§ How to complete this task:
Each line of the data below from the one holding "8. ada_ffn now" to the one holding "9. FFN2 slots.", inclusive, is to be reproduced exactly; no other line belongs in the answer.

[Data excerpts — start]

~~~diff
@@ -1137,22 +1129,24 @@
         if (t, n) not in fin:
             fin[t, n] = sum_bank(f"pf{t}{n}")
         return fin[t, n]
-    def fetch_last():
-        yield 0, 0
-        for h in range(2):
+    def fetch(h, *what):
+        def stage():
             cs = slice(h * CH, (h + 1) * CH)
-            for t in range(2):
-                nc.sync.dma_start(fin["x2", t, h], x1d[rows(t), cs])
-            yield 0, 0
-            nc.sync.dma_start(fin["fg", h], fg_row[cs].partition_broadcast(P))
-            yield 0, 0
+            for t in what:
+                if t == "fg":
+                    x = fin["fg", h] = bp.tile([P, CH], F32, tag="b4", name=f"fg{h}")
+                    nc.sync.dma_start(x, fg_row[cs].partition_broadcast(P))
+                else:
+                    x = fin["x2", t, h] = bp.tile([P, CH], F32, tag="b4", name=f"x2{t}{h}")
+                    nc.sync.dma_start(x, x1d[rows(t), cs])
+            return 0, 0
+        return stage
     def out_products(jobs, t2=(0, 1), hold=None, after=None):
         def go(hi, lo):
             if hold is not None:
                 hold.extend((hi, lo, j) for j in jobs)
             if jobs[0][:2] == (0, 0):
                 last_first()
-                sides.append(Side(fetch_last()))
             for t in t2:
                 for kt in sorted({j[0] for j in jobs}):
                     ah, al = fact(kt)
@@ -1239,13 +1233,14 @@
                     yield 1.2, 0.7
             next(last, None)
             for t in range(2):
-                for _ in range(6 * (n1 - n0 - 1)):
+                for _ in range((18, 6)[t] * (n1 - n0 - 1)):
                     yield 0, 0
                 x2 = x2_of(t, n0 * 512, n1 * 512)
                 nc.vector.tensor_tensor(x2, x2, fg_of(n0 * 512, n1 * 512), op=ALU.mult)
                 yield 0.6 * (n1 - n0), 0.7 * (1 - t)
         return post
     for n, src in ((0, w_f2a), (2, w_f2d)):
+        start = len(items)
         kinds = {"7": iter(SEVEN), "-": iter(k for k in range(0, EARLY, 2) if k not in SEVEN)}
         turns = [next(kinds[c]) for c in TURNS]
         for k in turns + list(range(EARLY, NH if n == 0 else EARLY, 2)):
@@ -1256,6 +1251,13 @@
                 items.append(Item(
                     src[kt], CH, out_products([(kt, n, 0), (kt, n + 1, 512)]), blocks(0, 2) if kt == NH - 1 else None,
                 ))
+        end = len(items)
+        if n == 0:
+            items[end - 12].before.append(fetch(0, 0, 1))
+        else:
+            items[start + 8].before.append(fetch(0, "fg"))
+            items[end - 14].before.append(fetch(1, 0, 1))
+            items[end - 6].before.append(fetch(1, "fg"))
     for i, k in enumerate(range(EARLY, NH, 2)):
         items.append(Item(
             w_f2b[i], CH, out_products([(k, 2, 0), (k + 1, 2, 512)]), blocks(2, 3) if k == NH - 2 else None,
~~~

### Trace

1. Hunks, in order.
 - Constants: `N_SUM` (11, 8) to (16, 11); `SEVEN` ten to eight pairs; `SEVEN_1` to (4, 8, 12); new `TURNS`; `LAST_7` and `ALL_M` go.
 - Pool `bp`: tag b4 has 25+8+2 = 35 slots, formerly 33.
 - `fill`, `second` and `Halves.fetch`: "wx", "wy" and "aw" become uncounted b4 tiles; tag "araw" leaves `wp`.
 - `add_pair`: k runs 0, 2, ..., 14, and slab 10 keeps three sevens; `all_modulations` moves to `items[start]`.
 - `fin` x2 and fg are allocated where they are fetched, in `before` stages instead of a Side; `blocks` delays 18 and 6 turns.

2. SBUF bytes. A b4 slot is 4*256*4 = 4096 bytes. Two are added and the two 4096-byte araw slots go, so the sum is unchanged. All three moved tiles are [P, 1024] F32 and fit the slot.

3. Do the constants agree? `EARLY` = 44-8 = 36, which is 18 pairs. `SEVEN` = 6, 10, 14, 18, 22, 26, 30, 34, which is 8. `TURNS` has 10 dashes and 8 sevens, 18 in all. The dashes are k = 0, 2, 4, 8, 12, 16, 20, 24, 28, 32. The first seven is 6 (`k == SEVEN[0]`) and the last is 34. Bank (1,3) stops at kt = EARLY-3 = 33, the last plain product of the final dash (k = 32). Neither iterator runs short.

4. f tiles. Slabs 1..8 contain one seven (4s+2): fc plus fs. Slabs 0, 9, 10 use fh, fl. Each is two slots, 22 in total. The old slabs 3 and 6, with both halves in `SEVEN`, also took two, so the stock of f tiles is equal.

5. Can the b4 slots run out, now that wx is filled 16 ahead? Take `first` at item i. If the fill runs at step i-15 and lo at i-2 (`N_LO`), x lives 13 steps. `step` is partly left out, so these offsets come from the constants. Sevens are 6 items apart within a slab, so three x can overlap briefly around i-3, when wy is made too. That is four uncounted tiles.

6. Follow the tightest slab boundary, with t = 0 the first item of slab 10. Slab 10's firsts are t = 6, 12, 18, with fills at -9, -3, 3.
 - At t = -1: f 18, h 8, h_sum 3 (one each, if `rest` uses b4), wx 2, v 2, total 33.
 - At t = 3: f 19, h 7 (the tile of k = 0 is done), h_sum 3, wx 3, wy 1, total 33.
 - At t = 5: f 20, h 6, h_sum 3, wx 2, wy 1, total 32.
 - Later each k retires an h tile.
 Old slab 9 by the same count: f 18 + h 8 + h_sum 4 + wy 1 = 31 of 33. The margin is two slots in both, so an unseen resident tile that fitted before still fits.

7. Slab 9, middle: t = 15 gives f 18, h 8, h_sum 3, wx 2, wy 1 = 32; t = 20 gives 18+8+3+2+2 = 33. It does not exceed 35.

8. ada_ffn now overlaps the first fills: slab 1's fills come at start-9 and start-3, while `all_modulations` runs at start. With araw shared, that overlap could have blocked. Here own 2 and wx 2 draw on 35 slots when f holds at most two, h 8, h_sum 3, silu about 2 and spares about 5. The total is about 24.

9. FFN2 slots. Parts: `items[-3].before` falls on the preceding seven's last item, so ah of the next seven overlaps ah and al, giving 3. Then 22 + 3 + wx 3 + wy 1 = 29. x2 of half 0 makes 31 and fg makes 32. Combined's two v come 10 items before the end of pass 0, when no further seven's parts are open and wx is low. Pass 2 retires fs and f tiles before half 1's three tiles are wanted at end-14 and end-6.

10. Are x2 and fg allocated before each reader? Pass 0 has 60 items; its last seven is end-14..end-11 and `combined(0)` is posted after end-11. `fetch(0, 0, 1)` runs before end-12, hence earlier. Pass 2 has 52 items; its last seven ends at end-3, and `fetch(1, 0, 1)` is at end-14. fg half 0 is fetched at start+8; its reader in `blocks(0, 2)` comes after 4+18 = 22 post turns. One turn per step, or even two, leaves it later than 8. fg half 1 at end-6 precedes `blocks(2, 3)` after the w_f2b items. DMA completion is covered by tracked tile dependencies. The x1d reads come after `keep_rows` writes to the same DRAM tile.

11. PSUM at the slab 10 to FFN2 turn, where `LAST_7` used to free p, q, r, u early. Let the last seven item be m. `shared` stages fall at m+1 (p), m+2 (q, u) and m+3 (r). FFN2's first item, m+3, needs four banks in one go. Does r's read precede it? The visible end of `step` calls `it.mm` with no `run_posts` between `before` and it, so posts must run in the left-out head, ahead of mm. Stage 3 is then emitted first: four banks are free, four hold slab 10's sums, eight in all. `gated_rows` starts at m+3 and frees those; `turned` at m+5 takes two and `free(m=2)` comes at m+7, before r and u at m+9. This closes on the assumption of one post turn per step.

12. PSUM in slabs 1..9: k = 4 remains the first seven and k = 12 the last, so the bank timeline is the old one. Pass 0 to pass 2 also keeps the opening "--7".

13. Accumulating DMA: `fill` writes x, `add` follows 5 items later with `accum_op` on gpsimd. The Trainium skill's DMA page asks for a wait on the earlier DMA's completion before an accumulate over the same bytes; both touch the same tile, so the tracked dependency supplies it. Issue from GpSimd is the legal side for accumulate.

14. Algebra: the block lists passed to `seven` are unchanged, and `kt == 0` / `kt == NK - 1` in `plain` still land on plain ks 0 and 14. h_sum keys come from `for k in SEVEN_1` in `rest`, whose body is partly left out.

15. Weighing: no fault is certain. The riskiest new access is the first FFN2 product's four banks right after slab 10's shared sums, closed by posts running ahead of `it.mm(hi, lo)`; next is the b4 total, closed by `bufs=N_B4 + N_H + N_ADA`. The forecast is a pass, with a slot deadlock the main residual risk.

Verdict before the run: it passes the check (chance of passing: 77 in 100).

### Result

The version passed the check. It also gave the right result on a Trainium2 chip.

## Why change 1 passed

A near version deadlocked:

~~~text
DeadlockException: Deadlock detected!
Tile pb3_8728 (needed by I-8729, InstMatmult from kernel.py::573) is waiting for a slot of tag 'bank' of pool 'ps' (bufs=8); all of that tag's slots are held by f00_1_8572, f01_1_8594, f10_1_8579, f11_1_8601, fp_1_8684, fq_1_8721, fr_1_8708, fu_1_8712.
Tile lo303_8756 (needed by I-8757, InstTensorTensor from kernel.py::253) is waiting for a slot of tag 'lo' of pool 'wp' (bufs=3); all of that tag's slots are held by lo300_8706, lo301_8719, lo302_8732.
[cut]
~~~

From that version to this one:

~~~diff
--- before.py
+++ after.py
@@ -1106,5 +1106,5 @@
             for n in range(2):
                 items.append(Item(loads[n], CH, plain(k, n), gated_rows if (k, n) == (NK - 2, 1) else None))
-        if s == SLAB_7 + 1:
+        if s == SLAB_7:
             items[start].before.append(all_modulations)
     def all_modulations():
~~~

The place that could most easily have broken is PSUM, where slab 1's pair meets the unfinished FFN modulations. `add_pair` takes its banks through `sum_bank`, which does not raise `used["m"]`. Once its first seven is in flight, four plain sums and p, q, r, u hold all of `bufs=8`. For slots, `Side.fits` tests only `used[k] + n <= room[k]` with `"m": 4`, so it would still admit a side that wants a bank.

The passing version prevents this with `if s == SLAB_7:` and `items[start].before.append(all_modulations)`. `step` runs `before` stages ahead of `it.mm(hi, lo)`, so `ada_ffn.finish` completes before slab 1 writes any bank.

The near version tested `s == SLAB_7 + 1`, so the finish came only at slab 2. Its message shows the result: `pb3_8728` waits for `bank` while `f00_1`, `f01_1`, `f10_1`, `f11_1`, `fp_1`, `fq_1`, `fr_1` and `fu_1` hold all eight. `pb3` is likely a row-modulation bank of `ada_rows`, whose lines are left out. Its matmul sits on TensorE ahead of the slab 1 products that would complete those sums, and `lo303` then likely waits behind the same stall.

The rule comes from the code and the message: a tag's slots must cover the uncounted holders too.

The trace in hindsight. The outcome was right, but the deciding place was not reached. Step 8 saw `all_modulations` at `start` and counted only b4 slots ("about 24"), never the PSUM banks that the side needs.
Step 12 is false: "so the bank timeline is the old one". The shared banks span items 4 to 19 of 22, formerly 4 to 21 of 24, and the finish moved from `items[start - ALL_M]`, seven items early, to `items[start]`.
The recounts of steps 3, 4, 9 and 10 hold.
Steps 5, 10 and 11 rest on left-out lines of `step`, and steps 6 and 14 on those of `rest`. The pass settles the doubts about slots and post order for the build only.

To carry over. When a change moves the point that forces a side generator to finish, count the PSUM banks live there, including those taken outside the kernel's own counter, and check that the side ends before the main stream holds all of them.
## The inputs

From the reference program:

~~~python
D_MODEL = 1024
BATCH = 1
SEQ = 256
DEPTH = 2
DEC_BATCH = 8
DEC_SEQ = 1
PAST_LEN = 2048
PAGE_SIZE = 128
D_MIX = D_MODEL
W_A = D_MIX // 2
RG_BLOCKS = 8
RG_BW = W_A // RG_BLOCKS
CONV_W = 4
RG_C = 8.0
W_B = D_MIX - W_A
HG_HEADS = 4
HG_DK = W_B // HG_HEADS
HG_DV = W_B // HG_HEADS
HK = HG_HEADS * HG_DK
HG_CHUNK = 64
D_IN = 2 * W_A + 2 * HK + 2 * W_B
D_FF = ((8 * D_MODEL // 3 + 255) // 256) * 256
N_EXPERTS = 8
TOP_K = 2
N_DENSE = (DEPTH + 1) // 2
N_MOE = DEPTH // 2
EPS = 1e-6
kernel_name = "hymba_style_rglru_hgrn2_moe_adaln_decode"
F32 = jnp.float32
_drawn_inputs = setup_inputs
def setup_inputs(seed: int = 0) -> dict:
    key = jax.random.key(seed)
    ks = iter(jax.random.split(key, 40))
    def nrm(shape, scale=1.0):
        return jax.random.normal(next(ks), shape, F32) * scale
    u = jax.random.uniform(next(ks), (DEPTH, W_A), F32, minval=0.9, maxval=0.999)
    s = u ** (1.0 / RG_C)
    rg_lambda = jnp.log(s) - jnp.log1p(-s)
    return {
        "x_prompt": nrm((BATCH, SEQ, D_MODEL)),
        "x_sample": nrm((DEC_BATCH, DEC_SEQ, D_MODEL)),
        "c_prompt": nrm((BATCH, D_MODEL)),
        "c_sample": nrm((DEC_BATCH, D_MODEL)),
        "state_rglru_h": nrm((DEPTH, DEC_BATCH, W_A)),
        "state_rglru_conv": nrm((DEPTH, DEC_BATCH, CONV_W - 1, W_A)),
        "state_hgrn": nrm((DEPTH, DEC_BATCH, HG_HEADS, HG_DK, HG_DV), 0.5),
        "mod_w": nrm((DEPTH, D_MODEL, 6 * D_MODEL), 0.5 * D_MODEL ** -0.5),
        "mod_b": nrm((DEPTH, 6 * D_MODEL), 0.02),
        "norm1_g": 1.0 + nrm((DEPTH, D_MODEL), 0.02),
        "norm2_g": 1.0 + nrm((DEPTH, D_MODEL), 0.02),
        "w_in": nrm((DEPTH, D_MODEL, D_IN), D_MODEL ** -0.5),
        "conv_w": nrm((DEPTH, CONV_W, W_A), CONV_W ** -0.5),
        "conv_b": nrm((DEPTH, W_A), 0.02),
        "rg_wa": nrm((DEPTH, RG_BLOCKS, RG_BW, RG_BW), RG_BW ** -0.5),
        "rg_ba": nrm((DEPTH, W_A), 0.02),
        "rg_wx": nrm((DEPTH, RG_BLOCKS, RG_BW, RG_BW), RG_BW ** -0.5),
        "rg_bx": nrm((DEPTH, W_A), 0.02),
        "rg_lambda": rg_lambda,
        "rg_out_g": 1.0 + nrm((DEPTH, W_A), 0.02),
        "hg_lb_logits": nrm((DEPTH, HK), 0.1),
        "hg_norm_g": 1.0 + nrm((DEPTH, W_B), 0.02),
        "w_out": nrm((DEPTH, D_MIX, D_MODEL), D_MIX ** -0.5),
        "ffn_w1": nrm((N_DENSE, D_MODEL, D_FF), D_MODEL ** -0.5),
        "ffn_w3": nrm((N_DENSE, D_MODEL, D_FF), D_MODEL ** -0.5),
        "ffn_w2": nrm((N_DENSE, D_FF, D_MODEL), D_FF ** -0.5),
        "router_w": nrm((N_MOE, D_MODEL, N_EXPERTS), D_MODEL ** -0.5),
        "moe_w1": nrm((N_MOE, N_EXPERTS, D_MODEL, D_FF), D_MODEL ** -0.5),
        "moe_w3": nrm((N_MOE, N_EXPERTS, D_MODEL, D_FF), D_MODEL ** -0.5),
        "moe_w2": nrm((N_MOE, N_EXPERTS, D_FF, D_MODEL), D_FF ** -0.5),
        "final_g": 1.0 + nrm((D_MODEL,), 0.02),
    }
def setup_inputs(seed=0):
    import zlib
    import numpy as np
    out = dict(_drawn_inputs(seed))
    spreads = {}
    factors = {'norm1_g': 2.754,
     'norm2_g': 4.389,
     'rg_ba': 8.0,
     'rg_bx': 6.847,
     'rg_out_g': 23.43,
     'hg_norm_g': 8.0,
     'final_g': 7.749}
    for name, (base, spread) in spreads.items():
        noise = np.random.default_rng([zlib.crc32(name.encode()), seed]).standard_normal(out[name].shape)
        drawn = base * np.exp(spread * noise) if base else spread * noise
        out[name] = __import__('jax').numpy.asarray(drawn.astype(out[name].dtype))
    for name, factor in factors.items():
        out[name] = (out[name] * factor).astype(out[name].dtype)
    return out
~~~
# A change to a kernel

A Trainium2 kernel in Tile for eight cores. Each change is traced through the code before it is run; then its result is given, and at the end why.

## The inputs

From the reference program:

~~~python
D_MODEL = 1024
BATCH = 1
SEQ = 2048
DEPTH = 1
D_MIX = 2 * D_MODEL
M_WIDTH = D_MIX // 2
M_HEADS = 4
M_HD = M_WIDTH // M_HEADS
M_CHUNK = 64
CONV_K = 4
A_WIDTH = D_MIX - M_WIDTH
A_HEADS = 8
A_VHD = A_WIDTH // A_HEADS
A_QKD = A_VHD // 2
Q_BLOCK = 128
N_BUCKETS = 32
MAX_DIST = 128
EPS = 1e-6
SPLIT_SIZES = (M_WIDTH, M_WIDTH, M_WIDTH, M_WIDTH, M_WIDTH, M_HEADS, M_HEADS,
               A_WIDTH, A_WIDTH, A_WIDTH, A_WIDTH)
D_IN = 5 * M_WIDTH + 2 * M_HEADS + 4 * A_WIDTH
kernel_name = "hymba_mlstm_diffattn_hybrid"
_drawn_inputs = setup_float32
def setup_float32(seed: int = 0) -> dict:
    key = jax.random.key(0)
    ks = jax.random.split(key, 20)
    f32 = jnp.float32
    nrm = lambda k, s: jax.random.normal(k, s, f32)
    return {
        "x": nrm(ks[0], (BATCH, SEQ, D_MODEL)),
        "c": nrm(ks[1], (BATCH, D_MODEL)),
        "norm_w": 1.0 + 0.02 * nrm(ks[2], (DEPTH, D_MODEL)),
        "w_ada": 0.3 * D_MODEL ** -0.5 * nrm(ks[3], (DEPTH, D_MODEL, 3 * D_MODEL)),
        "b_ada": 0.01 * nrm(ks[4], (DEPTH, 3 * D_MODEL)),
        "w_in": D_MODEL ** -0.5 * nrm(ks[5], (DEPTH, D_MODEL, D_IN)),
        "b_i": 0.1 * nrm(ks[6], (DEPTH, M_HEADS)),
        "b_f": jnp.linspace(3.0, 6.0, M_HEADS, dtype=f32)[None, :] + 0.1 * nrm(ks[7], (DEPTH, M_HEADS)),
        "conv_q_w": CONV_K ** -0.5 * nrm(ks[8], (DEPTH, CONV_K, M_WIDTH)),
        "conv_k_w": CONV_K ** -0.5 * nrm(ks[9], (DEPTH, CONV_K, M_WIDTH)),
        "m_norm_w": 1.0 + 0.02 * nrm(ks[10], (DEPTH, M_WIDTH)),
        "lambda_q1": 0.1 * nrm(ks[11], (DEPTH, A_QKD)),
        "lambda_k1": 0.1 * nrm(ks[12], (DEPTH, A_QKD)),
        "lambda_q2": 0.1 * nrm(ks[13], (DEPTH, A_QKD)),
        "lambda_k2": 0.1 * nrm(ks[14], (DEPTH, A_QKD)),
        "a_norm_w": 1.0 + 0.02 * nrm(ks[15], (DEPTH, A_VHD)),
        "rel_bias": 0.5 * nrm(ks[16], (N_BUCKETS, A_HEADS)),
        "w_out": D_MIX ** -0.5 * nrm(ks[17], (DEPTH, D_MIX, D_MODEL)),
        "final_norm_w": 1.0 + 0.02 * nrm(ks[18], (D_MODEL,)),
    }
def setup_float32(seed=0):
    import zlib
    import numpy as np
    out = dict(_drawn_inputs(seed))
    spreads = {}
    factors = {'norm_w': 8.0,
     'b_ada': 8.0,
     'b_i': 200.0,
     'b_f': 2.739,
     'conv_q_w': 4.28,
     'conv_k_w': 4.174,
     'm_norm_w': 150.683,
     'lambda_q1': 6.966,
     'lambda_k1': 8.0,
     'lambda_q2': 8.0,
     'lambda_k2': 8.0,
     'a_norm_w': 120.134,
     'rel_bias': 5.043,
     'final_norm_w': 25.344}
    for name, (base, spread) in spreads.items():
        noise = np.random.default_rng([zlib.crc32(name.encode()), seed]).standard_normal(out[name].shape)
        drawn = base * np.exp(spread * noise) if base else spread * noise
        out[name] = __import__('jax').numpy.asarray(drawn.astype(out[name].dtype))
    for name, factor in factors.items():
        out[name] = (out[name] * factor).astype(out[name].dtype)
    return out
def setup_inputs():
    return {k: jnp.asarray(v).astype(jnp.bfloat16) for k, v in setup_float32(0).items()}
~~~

[Data excerpts — finish]

§ Task output:
8. ada_ffn now overlaps the first fills: slab 1's fills come at start-9 and start-3, while `all_modulations` runs at start. With araw shared, that overlap could have blocked. Here own 2 and wx 2 draw on 35 slots when f holds at most two, h 8, h_sum 3, silu about 2 and spares about 5. The total is about 24.

9. FFN2 slots. Parts: `items[-3].before` falls on the preceding seven's last item, so ah of the next seven overlaps ah and al, giving 3. Then 22 + 3 + wx 3 + wy 1 = 29. x2 of half 0 makes 31 and fg makes 32. Combined's two v come 10 items before the end of pass 0, when no further seven's parts are open and wx is low. Pass 2 retires fs and f tiles before half 1's three tiles are wanted at end-14 and end-6.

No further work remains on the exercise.